▸ Problem: Given the records below, would you repeat exactly the lines that begin at the one containing "ss in enumerate(slots)]" and end at the one containing "ts[0][:, js], op=ALU.subtract)", inclusive?
────
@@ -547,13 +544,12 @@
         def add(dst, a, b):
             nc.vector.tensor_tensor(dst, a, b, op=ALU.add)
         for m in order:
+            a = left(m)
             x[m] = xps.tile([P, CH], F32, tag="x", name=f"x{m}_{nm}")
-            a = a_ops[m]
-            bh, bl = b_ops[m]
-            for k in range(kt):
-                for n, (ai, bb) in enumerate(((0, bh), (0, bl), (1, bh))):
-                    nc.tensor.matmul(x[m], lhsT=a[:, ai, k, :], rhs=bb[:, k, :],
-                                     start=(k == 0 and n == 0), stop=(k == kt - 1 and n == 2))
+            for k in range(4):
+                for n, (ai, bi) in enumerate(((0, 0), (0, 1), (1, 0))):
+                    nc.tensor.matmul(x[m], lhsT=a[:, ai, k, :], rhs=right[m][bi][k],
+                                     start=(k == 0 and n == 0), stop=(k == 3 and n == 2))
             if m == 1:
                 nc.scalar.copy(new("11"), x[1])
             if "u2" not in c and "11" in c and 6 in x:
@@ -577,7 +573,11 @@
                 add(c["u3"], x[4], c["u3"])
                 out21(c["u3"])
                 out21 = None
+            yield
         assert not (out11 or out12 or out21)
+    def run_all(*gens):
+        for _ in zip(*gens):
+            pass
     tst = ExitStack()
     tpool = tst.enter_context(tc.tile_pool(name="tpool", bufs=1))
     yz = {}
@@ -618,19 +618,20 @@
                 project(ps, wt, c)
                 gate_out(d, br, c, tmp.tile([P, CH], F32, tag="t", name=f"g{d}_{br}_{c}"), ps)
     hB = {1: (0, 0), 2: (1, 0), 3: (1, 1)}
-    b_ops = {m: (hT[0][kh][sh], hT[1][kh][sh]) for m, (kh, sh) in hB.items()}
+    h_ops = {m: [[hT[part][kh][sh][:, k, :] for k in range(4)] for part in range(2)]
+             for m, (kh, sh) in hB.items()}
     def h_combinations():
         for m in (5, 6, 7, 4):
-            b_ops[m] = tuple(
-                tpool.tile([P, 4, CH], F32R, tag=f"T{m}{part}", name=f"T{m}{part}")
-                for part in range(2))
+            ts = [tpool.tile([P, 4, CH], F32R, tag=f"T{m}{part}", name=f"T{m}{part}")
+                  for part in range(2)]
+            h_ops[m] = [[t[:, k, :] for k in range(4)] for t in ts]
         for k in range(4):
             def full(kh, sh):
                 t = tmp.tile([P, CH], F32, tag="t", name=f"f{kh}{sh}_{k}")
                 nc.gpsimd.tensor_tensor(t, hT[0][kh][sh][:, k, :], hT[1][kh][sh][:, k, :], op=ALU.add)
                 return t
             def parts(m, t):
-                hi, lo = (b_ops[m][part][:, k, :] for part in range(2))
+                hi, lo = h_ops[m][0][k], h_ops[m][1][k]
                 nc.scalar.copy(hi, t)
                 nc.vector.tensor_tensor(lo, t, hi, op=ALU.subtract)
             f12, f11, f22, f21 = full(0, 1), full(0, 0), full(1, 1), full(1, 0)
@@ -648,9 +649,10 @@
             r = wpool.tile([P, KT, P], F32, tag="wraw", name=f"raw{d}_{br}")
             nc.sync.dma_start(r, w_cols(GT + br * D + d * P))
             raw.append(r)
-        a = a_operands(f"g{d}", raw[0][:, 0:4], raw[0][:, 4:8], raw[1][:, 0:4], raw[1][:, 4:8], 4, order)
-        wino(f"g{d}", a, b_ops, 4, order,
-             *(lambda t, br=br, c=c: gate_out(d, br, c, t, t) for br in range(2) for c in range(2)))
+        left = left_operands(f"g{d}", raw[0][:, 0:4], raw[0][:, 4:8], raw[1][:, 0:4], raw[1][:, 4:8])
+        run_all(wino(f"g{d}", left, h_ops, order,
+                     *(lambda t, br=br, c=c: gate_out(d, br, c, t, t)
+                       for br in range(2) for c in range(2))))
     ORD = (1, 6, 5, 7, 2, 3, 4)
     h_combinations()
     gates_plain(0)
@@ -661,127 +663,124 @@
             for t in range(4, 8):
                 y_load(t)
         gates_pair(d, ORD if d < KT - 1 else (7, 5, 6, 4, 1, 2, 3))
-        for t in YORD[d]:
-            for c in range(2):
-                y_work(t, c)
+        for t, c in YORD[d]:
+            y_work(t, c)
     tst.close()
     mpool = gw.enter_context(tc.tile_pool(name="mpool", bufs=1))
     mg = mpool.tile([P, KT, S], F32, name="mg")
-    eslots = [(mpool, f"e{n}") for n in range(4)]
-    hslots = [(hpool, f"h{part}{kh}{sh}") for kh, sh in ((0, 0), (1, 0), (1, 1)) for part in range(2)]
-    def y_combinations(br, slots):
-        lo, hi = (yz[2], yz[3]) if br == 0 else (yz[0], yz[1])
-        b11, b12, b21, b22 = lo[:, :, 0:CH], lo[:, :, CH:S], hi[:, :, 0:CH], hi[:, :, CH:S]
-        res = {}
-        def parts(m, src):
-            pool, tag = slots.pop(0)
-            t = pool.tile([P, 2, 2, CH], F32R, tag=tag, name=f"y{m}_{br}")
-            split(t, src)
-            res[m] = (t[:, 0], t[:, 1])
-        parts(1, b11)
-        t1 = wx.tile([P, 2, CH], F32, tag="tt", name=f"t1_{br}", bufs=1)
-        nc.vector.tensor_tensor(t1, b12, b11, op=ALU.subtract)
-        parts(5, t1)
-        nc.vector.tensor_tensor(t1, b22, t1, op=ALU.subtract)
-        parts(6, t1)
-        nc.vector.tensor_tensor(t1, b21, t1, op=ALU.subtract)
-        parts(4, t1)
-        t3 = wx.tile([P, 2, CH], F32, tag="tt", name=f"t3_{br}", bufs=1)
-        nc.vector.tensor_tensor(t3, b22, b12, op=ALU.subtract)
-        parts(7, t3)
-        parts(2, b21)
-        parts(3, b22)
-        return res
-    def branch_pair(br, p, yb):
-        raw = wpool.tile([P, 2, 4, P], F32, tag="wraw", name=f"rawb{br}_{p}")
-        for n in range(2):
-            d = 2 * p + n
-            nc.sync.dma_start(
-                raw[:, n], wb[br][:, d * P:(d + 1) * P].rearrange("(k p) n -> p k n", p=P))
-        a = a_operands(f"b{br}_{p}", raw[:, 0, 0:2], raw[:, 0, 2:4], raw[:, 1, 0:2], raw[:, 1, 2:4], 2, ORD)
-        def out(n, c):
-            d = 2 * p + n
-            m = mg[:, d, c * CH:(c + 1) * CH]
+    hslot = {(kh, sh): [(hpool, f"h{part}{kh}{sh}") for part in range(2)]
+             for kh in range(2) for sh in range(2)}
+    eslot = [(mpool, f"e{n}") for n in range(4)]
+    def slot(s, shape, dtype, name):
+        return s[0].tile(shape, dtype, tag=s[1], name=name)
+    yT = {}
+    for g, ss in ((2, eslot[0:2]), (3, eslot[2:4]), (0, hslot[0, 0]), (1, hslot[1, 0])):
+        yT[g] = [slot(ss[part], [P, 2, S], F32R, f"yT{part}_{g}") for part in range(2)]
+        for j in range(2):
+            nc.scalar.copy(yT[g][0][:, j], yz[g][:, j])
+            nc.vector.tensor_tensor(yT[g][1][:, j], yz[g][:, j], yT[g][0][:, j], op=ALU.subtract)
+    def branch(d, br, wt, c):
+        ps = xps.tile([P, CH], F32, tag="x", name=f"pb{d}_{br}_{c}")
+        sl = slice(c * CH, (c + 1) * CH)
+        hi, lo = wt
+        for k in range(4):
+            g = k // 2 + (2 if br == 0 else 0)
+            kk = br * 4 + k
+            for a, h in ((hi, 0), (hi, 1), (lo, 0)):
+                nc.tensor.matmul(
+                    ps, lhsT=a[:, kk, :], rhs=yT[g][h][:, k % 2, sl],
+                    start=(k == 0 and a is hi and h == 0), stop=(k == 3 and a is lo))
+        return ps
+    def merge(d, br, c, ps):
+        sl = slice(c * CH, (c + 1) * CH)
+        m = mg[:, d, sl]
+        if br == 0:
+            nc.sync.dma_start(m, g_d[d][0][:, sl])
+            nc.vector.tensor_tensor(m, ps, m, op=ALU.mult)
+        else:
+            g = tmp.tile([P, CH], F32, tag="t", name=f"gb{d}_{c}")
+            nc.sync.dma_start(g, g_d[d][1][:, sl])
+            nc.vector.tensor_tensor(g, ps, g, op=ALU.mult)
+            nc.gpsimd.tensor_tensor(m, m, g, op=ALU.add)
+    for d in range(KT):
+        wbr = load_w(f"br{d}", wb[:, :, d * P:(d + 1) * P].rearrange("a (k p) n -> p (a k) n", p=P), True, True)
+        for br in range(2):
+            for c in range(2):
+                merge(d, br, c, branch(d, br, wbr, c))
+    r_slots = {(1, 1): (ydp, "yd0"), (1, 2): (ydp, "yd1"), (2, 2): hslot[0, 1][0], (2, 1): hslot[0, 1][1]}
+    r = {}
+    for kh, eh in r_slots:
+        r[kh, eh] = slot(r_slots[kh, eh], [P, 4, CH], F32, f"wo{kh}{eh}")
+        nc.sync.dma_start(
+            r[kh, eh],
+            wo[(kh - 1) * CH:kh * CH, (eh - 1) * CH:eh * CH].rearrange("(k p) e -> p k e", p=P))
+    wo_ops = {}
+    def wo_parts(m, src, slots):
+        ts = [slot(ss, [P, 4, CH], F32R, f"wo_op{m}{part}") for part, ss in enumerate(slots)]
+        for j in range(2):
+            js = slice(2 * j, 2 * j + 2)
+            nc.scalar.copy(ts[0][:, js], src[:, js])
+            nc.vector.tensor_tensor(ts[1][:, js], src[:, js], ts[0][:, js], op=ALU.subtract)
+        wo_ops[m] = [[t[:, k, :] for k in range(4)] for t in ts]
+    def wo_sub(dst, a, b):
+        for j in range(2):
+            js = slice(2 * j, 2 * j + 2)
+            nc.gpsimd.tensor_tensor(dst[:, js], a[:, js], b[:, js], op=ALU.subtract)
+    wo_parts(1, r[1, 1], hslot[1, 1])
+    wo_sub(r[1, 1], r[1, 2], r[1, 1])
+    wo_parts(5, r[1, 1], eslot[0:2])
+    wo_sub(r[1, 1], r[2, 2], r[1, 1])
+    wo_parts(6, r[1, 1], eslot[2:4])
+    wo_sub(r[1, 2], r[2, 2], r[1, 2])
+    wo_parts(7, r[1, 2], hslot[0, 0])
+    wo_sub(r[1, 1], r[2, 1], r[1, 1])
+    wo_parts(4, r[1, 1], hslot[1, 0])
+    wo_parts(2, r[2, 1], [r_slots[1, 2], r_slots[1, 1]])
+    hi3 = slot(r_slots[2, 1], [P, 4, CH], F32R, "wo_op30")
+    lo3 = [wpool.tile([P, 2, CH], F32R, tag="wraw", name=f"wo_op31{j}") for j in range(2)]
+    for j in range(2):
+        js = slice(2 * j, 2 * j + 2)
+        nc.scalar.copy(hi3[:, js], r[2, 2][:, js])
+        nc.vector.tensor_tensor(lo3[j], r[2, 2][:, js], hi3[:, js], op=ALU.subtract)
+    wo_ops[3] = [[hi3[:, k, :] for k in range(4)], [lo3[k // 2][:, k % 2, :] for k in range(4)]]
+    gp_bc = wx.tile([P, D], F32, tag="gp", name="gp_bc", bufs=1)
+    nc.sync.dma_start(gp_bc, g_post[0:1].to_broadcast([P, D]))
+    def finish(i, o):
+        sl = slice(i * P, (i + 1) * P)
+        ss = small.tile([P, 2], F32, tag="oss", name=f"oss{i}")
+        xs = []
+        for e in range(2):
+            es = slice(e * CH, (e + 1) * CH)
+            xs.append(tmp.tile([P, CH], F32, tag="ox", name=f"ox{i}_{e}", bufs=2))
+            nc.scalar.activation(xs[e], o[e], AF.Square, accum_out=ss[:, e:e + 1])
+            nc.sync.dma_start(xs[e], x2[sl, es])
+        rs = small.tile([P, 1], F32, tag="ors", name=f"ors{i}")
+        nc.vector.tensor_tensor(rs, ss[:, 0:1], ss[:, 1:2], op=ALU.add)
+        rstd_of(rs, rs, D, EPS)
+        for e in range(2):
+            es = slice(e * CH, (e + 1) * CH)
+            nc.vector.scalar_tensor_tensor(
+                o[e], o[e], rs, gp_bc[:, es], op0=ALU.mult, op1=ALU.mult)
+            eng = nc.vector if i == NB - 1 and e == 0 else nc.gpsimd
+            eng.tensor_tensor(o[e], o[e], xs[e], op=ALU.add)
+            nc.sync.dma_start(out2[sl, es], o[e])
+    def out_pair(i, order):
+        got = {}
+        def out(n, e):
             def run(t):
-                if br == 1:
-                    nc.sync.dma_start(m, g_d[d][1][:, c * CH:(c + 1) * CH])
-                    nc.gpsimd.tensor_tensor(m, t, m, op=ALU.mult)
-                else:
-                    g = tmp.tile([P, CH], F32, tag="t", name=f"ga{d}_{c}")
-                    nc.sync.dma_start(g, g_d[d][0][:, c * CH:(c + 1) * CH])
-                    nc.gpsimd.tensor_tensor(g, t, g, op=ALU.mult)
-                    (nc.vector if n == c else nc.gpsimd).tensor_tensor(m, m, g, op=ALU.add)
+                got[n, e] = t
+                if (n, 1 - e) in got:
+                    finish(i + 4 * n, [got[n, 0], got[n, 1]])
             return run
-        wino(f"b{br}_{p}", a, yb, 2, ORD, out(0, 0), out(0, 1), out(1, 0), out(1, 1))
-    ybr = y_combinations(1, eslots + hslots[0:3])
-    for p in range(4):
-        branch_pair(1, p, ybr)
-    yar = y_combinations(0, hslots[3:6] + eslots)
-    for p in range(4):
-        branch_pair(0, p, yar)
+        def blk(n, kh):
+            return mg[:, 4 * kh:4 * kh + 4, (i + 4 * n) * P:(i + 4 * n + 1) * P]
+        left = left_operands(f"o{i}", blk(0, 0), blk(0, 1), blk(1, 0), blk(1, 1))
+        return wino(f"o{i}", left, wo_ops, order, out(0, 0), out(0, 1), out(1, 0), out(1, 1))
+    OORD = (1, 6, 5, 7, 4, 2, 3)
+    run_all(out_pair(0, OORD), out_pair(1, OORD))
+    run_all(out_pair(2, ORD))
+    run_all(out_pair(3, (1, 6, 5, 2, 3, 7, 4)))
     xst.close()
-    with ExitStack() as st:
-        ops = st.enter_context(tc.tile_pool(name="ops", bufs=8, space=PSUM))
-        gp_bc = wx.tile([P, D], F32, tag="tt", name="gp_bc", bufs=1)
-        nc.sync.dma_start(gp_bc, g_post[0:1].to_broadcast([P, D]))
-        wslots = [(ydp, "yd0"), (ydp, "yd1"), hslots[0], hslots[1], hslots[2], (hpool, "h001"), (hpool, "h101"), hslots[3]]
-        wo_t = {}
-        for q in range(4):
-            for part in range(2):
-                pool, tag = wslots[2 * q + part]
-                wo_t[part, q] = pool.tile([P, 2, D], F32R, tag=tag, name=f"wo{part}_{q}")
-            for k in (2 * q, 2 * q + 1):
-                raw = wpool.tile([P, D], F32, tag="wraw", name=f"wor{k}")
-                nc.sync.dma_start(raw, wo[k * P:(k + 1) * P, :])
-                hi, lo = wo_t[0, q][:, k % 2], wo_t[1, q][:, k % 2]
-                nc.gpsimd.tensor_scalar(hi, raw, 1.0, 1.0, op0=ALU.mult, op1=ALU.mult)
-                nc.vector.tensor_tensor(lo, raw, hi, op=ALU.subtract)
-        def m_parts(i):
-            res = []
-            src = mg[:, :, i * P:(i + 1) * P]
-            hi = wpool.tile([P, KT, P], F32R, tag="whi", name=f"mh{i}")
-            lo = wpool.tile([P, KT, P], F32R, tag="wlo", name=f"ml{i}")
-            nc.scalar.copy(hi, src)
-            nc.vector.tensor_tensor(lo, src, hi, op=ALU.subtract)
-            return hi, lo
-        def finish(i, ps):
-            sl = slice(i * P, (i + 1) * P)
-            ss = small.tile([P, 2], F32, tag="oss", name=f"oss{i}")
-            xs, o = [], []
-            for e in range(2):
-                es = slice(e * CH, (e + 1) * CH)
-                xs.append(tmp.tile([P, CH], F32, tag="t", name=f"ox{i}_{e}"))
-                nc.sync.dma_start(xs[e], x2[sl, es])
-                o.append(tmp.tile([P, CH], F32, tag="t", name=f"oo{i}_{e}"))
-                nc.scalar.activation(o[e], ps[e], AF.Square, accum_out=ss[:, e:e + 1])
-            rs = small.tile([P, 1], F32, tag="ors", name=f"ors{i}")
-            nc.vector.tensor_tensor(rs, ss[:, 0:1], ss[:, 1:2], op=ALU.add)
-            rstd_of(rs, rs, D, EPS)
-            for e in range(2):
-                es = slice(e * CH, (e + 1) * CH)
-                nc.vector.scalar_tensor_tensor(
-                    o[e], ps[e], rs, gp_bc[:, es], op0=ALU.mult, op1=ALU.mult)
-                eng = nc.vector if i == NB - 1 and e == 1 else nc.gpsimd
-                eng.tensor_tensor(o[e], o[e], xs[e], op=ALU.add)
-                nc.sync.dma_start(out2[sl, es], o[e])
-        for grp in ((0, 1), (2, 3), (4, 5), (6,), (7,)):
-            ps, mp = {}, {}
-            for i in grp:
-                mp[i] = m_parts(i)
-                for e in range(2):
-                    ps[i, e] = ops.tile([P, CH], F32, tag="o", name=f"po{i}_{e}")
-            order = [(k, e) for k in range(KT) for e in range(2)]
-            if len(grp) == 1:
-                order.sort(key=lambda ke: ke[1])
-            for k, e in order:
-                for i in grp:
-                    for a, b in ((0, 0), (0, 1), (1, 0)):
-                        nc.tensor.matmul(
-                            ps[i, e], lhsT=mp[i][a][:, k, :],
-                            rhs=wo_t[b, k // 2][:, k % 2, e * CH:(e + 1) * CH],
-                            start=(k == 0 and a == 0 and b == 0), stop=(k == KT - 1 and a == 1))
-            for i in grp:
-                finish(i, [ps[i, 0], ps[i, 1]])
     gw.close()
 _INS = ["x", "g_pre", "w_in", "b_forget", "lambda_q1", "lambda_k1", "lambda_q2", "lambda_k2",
────
▸ Solution:
+        ts = [slot(ss, [P, 4, CH], F32R, f"wo_op{m}{part}") for part, ss in enumerate(slots)]
+        for j in range(2):
+            js = slice(2 * j, 2 * j + 2)
+            nc.scalar.copy(ts[0][:, js], src[:, js])
+            nc.vector.tensor_tensor(ts[1][:, js], src[:, js], ts[0][:, js], op=ALU.subtract)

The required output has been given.